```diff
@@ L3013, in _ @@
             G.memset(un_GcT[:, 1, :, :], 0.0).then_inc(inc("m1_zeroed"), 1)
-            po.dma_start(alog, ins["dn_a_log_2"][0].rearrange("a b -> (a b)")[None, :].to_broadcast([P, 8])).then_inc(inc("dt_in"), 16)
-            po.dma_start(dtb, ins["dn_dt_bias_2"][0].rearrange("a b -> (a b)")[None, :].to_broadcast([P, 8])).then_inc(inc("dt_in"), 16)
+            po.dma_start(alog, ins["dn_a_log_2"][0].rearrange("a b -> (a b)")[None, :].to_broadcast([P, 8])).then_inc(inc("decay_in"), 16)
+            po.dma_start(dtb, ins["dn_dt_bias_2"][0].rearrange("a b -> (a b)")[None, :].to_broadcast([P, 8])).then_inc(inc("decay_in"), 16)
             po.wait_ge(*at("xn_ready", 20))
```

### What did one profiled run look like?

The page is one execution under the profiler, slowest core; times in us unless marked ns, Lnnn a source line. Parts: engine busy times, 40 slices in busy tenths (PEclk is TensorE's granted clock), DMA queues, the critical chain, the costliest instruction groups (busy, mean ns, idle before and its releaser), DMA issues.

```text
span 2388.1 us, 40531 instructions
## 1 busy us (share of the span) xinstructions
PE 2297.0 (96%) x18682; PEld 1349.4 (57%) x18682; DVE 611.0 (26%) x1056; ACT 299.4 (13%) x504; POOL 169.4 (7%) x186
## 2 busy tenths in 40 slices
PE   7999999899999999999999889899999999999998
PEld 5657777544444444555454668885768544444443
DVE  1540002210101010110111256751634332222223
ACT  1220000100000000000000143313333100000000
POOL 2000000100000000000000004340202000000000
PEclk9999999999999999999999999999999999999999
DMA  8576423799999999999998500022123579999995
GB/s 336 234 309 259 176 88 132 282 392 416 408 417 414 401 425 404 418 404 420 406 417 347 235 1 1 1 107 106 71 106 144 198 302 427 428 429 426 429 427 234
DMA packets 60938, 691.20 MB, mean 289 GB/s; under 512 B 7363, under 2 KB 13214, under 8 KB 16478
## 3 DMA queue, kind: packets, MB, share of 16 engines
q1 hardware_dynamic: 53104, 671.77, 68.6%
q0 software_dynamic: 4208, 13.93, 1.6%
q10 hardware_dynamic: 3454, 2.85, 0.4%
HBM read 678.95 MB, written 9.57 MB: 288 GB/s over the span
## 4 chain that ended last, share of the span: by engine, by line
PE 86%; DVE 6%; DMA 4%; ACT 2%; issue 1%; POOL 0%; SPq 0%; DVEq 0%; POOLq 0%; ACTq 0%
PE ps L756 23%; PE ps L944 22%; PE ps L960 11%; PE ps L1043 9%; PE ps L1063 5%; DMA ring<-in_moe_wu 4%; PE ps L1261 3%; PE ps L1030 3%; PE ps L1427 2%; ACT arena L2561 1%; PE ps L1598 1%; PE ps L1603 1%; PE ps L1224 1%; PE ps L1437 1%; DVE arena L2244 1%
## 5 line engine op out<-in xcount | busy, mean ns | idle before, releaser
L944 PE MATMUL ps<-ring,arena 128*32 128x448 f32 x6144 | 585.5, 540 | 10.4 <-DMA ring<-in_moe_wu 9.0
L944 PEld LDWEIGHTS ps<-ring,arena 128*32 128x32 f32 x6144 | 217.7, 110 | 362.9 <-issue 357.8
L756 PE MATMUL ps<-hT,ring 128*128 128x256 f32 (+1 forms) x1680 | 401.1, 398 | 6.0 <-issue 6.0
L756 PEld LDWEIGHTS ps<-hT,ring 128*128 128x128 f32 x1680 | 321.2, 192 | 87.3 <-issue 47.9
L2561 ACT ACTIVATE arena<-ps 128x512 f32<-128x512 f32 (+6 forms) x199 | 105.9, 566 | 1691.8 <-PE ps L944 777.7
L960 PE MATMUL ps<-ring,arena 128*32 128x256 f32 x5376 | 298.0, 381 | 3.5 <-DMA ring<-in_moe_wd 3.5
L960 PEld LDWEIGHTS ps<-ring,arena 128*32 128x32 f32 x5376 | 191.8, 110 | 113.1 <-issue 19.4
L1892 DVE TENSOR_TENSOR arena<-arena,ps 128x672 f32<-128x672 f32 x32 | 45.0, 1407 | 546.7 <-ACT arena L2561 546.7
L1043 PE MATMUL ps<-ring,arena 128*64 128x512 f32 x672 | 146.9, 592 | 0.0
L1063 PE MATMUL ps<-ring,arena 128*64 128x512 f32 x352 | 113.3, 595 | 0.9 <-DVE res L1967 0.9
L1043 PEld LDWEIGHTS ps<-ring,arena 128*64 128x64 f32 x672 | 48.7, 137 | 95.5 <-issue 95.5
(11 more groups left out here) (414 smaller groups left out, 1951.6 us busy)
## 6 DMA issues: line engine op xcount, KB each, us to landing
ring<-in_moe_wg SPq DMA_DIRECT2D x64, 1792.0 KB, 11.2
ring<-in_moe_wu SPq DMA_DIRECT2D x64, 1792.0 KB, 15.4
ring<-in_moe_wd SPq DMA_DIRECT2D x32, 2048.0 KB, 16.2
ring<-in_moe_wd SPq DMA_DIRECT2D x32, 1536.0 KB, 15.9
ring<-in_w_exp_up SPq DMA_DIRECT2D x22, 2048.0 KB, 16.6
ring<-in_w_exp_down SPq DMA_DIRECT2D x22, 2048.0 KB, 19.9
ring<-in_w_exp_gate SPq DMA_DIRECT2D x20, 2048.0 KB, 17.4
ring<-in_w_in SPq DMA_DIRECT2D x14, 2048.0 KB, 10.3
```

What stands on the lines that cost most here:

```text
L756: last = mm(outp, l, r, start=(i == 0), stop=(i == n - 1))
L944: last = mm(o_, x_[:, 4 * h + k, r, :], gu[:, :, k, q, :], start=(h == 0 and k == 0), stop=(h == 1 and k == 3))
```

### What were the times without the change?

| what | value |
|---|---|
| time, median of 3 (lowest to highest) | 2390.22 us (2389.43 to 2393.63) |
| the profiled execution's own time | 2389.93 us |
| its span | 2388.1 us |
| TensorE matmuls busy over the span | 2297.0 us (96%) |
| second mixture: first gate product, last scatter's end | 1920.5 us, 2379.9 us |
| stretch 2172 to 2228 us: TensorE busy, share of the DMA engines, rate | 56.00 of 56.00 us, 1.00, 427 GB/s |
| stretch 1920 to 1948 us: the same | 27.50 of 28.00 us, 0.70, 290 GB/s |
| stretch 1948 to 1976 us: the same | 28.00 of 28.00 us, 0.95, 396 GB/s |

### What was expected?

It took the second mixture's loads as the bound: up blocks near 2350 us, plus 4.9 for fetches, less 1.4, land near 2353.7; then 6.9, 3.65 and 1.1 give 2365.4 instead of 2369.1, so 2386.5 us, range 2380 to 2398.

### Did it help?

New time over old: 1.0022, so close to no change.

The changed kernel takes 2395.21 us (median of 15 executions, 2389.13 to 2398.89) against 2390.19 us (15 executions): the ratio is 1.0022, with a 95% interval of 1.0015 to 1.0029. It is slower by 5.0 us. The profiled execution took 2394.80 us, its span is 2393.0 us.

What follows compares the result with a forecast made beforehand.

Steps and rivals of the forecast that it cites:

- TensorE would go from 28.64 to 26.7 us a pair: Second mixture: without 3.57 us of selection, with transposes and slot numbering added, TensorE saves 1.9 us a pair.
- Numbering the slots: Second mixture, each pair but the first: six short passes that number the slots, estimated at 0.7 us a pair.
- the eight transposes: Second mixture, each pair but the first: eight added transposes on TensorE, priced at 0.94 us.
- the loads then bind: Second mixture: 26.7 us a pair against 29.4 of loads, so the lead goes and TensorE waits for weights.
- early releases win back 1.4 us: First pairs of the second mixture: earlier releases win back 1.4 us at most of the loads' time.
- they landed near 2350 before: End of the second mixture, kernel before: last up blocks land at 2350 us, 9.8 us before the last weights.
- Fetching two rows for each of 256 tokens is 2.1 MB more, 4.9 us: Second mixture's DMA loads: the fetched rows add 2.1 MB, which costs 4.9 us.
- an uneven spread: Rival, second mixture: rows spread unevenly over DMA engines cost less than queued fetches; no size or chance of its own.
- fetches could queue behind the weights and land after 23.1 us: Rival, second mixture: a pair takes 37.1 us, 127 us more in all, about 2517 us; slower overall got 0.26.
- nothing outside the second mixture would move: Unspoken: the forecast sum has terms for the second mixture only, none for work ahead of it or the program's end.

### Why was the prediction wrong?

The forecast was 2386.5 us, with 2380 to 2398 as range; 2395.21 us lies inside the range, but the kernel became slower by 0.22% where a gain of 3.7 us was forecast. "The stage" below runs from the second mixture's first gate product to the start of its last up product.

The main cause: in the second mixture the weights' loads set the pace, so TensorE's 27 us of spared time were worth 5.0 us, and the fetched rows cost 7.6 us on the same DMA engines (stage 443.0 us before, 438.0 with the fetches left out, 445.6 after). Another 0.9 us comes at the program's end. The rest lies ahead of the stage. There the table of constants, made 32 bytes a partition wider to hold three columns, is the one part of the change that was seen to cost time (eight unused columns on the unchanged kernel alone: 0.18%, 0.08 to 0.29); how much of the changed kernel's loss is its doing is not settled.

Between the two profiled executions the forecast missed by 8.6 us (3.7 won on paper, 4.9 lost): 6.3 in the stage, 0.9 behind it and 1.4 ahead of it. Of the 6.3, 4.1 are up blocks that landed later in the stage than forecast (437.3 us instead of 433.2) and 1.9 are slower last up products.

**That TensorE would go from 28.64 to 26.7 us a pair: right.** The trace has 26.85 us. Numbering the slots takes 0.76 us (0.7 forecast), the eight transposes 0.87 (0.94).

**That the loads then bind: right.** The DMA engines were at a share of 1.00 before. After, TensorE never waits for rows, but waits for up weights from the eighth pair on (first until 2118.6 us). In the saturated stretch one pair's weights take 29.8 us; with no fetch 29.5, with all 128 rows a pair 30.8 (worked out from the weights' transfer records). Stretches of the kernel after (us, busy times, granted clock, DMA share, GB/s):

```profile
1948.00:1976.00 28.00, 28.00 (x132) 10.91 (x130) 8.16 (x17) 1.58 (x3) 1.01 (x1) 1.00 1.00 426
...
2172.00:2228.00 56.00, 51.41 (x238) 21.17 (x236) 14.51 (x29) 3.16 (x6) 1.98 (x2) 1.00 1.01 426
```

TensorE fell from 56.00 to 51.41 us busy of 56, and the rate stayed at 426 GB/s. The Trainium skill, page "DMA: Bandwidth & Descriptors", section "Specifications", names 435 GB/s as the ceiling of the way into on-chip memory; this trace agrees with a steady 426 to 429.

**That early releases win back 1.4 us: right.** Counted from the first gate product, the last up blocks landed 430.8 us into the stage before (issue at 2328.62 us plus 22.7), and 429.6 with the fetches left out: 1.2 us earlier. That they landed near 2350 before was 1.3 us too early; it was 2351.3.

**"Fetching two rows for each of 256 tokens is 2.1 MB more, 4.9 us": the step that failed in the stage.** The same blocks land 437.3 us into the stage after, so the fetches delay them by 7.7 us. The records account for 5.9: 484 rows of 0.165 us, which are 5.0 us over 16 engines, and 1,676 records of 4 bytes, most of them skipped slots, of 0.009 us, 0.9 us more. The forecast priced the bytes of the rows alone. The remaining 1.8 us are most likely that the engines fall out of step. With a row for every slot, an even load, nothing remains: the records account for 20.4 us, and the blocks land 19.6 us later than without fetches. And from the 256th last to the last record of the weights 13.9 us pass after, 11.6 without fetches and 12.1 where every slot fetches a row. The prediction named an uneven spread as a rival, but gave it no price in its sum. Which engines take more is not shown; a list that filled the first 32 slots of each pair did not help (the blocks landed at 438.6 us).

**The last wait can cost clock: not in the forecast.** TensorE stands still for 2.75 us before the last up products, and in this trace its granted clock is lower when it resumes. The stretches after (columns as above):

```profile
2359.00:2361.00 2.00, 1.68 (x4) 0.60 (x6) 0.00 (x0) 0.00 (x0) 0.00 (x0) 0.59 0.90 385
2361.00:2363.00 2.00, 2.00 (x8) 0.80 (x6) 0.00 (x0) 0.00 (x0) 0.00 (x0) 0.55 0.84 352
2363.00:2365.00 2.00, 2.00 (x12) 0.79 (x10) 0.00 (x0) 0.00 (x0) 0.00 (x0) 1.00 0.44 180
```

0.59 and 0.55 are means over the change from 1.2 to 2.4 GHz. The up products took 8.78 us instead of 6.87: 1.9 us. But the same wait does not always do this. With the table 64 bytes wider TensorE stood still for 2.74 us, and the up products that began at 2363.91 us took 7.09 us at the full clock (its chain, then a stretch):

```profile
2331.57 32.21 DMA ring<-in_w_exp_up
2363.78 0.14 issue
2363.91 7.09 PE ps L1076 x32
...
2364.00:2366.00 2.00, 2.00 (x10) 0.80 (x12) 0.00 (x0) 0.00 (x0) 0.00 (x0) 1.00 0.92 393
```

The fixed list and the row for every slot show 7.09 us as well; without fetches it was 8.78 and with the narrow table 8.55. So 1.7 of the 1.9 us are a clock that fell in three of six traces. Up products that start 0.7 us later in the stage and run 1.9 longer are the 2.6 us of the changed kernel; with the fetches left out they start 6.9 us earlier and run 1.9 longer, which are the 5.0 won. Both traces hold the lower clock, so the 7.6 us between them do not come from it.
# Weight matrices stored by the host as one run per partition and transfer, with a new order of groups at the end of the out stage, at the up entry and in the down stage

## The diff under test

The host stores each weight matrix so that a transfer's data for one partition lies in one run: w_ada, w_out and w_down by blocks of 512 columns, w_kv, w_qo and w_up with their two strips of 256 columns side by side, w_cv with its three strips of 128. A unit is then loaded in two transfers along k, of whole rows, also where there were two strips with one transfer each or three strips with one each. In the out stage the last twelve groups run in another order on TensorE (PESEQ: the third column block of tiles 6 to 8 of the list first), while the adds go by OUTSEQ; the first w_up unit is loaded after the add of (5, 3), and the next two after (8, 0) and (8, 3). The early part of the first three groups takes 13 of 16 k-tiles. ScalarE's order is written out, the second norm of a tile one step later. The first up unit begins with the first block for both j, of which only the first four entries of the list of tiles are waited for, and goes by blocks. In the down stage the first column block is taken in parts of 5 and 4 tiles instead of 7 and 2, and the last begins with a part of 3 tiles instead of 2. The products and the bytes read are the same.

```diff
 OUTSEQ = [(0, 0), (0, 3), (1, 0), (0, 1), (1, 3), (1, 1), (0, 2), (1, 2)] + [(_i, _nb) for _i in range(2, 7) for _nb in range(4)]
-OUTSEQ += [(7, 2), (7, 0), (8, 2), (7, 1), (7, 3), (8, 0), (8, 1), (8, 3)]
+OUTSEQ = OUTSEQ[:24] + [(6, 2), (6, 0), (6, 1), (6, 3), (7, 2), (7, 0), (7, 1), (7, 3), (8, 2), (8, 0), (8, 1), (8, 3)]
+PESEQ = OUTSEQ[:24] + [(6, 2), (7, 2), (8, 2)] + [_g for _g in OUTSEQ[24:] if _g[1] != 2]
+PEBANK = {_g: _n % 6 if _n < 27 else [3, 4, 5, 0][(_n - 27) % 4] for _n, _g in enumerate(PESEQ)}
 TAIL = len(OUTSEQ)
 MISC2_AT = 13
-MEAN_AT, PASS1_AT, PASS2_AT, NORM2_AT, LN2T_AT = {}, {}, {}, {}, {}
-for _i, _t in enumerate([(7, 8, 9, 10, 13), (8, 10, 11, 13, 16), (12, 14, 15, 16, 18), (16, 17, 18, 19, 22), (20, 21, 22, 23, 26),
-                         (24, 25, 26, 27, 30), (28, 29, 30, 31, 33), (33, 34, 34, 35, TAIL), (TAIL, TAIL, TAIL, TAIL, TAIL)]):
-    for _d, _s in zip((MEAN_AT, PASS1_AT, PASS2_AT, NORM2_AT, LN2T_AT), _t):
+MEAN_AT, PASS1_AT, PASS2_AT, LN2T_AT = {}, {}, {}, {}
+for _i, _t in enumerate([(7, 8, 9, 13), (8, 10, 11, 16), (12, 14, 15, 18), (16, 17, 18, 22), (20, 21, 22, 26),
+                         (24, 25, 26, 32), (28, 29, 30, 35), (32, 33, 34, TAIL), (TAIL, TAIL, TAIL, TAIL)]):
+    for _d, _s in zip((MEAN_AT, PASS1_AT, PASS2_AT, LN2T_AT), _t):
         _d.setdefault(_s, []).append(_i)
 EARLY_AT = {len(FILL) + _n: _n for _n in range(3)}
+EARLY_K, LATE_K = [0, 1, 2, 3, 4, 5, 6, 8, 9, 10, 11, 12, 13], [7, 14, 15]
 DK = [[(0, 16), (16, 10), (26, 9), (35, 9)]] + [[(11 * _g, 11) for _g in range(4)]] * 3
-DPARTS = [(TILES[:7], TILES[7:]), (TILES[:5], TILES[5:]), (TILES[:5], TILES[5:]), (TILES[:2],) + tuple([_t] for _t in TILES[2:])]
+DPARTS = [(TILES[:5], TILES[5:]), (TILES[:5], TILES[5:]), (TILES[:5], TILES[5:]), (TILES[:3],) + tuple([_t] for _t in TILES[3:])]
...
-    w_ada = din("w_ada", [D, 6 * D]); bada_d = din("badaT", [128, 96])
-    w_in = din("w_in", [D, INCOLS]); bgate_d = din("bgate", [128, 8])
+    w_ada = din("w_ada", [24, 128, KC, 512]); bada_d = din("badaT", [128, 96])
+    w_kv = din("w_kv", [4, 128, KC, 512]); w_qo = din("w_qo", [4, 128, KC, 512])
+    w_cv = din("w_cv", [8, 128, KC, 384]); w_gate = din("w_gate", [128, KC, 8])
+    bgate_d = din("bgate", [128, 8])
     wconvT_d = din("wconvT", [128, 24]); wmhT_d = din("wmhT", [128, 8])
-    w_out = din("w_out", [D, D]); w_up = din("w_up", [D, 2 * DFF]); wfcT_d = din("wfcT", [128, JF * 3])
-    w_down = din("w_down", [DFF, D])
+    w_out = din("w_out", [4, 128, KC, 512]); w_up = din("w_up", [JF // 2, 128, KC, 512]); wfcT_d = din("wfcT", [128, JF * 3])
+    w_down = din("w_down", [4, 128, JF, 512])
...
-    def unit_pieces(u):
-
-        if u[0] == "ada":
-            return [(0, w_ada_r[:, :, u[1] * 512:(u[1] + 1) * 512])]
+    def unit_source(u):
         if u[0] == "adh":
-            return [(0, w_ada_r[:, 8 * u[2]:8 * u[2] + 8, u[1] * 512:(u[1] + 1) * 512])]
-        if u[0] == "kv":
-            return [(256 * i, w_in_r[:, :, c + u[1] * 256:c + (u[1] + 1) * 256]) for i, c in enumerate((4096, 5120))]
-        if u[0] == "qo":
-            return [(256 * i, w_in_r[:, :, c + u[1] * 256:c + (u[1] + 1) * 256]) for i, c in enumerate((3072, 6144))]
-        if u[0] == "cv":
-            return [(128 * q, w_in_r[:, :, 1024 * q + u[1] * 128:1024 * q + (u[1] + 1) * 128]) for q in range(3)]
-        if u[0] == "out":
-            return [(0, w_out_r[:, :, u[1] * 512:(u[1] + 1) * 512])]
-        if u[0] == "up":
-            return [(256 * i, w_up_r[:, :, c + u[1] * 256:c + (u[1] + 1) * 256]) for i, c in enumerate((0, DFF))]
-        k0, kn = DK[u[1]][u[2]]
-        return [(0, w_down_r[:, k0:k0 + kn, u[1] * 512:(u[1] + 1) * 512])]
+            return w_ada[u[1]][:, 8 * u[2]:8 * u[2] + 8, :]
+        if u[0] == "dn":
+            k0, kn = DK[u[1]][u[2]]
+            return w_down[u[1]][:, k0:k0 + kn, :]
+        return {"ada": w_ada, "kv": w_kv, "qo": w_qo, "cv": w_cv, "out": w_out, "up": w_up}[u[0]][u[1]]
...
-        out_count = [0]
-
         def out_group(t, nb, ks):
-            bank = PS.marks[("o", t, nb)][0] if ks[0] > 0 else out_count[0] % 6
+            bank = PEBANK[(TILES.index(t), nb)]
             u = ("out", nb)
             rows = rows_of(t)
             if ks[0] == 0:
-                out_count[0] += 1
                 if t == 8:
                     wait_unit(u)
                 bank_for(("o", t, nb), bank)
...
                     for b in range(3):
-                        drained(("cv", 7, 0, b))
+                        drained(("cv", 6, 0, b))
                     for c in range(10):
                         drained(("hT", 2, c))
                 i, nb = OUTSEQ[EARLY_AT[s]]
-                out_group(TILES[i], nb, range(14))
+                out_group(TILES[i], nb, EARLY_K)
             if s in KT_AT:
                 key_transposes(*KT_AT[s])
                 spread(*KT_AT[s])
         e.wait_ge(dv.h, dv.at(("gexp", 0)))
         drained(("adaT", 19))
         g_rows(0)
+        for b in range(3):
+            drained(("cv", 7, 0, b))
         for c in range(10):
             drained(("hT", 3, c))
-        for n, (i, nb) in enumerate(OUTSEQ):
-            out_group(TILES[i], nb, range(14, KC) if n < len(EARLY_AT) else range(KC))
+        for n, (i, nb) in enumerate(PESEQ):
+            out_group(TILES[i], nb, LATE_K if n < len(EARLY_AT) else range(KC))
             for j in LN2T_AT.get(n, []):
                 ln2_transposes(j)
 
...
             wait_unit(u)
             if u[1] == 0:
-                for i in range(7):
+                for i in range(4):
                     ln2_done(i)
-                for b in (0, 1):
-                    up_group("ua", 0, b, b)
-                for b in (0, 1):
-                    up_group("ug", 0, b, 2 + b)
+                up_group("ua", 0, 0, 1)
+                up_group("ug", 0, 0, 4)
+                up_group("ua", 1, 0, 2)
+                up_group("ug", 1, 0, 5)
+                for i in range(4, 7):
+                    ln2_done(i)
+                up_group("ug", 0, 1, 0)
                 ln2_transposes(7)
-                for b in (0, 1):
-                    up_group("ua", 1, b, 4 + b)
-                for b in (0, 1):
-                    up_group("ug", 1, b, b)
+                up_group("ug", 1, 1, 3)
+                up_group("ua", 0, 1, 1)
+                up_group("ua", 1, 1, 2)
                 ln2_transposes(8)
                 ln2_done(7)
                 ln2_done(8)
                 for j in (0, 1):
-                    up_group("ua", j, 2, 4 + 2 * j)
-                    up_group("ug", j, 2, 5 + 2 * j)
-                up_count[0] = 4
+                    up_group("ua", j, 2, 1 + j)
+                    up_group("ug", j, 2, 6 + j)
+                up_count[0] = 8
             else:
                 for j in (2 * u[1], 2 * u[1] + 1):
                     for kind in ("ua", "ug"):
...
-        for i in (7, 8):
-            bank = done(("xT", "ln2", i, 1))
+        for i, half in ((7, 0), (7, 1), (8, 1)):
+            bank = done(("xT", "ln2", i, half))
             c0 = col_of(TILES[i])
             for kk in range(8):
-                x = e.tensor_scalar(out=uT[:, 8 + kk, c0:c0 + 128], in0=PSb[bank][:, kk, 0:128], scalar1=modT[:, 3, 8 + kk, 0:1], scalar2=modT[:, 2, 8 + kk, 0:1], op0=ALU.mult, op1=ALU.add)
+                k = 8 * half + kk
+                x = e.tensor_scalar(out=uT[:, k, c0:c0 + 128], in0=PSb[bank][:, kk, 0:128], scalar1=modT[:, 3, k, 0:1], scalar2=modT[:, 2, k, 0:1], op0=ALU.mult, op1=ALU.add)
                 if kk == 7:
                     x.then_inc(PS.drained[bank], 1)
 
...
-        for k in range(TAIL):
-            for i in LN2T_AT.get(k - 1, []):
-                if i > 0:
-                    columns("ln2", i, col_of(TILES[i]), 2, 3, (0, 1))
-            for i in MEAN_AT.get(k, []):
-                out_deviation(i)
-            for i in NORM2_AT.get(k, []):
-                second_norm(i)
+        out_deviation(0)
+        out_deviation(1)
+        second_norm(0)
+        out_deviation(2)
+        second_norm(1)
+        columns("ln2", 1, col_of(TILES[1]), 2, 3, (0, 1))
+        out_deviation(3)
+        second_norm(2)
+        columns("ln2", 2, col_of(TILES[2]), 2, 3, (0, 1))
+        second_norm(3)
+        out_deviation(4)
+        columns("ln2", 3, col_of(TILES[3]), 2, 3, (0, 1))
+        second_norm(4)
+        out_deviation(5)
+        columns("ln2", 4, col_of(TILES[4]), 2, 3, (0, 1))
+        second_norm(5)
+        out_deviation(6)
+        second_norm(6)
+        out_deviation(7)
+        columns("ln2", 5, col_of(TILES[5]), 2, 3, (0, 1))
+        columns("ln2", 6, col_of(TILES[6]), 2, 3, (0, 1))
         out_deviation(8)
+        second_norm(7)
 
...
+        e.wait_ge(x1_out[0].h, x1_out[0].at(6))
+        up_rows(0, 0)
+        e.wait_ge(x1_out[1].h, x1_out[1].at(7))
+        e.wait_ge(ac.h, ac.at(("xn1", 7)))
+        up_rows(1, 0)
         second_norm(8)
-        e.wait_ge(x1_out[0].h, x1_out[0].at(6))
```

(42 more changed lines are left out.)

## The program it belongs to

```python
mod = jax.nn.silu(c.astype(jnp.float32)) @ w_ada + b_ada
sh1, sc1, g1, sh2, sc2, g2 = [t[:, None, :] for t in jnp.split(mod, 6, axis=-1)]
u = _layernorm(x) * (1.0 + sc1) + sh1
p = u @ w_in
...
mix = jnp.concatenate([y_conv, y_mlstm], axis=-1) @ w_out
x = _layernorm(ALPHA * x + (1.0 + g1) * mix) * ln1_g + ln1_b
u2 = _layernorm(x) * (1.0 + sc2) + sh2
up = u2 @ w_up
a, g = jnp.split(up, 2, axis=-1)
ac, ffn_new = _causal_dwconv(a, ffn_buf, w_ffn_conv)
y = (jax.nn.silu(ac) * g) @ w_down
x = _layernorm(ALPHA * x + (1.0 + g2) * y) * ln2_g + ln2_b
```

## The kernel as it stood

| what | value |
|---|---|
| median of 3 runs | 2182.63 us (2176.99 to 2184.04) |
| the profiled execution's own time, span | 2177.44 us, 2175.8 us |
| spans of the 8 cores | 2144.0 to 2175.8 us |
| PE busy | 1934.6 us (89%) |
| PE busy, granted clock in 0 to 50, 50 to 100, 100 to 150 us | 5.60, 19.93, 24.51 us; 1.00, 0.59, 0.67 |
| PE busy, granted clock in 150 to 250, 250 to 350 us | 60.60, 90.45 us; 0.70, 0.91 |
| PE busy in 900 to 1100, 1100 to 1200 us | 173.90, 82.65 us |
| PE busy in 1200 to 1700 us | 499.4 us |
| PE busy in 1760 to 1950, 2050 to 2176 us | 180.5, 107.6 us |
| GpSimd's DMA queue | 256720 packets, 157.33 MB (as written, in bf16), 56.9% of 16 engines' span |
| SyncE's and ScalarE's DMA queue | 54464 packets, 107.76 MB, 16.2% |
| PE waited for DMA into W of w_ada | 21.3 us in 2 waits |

-------

_EXERCISE BRIEF:_ Pull out all lines from the entries above in which the word "return" appears.

_EXERCISE ANSWER:_
-            return [(0, w_ada_r[:, :, u[1] * 512:(u[1] + 1) * 512])]
-            return [(0, w_ada_r[:, 8 * u[2]:8 * u[2] + 8, u[1] * 512:(u[1] + 1) * 512])]
-            return [(256 * i, w_in_r[:, :, c + u[1] * 256:c + (u[1] + 1) * 256]) for i, c in enumerate((4096, 5120))]
-            return [(256 * i, w_in_r[:, :, c + u[1] * 256:c + (u[1] + 1) * 256]) for i, c in enumerate((3072, 6144))]
-            return [(128 * q, w_in_r[:, :, 1024 * q + u[1] * 128:1024 * q + (u[1] + 1) * 128]) for q in range(3)]
-            return [(0, w_out_r[:, :, u[1] * 512:(u[1] + 1) * 512])]
-            return [(256 * i, w_up_r[:, :, c + u[1] * 256:c + (u[1] + 1) * 256]) for i, c in enumerate((0, DFF))]
-        return [(0, w_down_r[:, k0:k0 + kn, u[1] * 512:(u[1] + 1) * 512])]
+            return w_ada[u[1]][:, 8 * u[2]:8 * u[2] + 8, :]
+            return w_down[u[1]][:, k0:k0 + kn, :]
+        return {"ada": w_ada, "kv": w_kv, "qo": w_qo, "cv": w_cv, "out": w_out, "up": w_up}[u[0]][u[1]]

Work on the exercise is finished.